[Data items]
....................

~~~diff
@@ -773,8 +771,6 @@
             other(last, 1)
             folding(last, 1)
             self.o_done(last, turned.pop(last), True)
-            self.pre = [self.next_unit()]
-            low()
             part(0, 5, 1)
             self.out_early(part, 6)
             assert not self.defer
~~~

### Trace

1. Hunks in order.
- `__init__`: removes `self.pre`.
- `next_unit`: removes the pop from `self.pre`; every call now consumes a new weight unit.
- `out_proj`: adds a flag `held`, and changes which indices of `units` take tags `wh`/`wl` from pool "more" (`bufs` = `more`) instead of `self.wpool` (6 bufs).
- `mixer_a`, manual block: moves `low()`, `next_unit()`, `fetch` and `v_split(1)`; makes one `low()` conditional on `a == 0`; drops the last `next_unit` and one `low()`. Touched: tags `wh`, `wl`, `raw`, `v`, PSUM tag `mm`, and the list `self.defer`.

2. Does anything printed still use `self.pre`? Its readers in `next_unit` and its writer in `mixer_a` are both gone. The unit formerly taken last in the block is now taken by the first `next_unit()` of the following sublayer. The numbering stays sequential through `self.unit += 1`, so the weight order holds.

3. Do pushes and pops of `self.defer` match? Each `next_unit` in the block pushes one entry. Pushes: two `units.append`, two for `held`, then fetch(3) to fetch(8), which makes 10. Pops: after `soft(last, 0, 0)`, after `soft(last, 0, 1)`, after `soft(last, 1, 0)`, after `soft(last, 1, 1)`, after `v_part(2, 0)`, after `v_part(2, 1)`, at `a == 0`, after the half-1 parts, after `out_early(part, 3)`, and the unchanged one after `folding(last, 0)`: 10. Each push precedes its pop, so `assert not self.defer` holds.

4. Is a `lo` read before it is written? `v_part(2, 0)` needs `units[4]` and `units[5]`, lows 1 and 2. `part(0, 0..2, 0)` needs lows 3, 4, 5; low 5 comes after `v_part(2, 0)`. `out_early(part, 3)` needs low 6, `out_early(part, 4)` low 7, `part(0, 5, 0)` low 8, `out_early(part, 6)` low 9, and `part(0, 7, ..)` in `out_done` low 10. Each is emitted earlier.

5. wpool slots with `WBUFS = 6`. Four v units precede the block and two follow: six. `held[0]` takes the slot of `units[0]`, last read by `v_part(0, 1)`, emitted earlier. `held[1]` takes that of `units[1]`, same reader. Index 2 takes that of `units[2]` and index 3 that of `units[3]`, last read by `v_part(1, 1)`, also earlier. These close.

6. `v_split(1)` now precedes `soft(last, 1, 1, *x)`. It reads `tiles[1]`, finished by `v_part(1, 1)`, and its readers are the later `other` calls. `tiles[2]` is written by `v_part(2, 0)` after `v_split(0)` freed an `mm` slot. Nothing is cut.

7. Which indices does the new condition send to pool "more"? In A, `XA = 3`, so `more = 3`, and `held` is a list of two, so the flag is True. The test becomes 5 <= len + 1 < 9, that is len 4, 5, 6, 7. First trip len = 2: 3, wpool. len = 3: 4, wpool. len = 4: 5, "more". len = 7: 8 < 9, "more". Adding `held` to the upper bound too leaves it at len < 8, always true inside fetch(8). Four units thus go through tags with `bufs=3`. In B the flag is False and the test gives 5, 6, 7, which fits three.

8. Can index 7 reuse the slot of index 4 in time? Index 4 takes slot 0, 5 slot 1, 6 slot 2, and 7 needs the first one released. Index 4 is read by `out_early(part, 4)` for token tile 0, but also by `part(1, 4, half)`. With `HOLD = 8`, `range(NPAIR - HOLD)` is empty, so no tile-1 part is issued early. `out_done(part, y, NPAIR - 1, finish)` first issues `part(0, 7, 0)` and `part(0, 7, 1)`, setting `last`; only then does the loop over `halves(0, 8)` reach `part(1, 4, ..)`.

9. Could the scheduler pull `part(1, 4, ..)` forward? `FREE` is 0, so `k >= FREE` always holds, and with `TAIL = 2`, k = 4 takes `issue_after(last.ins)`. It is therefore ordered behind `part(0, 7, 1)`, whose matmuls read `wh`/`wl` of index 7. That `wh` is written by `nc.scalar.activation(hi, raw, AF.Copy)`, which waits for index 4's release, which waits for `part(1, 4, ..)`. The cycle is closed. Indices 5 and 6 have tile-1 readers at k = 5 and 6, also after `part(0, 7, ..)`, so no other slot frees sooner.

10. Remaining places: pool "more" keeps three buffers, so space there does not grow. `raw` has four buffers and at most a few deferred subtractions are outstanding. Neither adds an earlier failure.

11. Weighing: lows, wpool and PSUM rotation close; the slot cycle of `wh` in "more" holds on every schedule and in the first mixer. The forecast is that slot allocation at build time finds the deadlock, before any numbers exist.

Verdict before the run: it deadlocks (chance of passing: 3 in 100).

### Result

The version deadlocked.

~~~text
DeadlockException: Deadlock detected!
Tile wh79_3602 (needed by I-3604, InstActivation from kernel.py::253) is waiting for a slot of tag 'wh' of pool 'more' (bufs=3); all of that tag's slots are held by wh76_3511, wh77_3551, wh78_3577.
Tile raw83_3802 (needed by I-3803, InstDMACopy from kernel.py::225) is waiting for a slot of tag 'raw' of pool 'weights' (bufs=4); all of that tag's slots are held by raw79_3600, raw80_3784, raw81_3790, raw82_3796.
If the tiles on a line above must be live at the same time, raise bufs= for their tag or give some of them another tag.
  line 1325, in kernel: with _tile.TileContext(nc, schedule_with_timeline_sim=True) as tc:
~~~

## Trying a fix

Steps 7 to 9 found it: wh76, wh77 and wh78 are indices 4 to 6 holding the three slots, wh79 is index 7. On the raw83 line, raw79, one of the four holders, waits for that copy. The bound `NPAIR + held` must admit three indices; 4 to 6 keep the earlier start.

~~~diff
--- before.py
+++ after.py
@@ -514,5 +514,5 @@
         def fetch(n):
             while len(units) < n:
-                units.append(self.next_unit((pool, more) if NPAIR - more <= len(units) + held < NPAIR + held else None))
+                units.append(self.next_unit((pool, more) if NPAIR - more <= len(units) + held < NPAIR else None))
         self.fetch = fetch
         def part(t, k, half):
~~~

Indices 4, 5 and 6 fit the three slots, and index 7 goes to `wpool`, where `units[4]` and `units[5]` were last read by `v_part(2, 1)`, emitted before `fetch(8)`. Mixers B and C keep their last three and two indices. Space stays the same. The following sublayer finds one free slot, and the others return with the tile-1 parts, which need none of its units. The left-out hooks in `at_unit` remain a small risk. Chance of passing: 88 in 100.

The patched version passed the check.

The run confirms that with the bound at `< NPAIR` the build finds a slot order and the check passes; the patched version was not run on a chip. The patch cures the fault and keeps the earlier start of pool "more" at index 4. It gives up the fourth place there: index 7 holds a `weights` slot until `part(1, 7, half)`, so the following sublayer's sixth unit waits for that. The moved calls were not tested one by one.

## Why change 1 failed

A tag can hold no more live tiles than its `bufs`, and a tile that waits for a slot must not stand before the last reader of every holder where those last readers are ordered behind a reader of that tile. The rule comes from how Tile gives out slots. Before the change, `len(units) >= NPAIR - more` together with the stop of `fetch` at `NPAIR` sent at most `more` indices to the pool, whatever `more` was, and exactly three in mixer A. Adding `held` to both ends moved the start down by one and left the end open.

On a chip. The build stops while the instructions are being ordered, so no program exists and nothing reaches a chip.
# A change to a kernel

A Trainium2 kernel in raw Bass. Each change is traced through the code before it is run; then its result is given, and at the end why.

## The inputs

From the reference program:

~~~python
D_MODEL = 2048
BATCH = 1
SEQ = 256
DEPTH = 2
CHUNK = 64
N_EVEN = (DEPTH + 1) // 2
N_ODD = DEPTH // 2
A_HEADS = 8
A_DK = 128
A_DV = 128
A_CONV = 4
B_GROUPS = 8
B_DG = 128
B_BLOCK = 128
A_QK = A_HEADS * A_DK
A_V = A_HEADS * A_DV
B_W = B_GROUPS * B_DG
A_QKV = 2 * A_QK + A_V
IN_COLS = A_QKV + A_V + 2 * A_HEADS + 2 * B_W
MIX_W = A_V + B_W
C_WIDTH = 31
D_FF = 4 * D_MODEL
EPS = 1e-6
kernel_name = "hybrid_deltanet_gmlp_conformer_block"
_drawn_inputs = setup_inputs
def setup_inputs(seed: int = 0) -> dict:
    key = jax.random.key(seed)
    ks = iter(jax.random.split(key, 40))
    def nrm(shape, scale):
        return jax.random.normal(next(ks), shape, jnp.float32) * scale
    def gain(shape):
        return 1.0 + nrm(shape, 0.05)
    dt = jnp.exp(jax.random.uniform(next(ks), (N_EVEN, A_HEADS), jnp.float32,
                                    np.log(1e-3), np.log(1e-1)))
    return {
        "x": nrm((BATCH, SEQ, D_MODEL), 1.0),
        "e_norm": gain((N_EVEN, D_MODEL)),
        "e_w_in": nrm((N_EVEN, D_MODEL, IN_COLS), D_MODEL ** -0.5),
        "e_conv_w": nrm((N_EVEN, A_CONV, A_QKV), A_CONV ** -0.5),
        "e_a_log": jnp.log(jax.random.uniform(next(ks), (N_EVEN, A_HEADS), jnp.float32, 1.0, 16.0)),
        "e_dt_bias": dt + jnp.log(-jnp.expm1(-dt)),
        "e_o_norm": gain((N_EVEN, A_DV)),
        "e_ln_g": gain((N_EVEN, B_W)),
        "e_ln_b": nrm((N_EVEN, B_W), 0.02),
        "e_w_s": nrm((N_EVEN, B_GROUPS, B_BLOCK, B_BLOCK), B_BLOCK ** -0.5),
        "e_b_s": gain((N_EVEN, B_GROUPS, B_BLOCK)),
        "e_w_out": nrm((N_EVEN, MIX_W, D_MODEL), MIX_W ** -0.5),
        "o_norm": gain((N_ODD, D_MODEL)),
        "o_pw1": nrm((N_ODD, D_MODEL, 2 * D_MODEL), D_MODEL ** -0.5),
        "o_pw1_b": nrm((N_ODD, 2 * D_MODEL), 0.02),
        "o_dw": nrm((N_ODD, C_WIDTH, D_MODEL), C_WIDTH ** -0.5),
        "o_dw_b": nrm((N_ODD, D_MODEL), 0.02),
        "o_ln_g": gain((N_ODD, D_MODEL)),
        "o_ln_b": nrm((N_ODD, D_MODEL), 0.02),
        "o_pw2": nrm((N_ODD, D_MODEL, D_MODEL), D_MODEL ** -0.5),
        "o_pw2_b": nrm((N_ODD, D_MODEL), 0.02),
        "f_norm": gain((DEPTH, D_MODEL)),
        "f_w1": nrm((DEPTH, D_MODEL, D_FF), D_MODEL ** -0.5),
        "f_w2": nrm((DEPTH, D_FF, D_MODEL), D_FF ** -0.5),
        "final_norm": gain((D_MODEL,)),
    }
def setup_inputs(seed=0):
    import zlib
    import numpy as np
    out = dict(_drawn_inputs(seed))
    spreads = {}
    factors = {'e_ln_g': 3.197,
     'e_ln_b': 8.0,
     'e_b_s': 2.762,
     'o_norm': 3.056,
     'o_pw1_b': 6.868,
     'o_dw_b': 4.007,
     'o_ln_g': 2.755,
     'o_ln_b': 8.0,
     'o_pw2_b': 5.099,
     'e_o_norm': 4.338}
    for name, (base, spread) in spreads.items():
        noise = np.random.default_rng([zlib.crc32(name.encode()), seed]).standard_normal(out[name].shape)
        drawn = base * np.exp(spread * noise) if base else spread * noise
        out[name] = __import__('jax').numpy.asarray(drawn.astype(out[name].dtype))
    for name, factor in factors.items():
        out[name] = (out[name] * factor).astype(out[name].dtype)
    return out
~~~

....................

TO DO >> Only those lines of the entries above that run from the line containing "Tile raw83_3802 (needed" to the line containing "line 1325, in", both included, should be transcribed exactly.

ANSWER BOX >>
Tile raw83_3802 (needed by I-3803, InstDMACopy from kernel.py::225) is waiting for a slot of tag 'raw' of pool 'weights' (bufs=4); all of that tag's slots are held by raw79_3600, raw80_3784, raw81_3790, raw82_3796.
If the tiles on a line above must be live at the same time, raise bufs= for their tag or give some of them another tag.
  line 1325, in kernel: with _tile.TileContext(nc, schedule_with_timeline_sim=True) as tc:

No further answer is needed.